=== Section Start ===

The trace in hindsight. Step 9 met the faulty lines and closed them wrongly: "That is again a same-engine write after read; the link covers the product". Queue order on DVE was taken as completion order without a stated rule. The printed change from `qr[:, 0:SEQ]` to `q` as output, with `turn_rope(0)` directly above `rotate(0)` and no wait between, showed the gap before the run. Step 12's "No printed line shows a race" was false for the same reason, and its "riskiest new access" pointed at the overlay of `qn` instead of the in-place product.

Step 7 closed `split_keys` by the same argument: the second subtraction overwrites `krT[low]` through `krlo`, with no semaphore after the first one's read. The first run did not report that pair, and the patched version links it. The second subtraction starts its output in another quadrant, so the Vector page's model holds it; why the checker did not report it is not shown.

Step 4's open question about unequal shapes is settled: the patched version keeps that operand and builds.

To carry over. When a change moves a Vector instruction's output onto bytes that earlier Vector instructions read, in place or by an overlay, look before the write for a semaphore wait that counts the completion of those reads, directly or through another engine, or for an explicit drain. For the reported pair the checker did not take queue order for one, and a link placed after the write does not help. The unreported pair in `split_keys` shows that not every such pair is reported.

=== Section End ===

Only the lines from the one with "Step 4's open" through the end of the data should be printed, each exactly as it appears.

Step 4's open question about unequal shapes is settled: the patched version keeps that operand and builds.

To carry over. When a change moves a Vector instruction's output onto bytes that earlier Vector instructions read, in place or by an overlay, look before the write for a semaphore wait that counts the completion of those reads, directly or through another engine, or for an explicit drain. For the reported pair the checker did not take queue order for one, and a link placed after the write does not help. The unreported pair in `split_keys` shows that not every such pair is reported.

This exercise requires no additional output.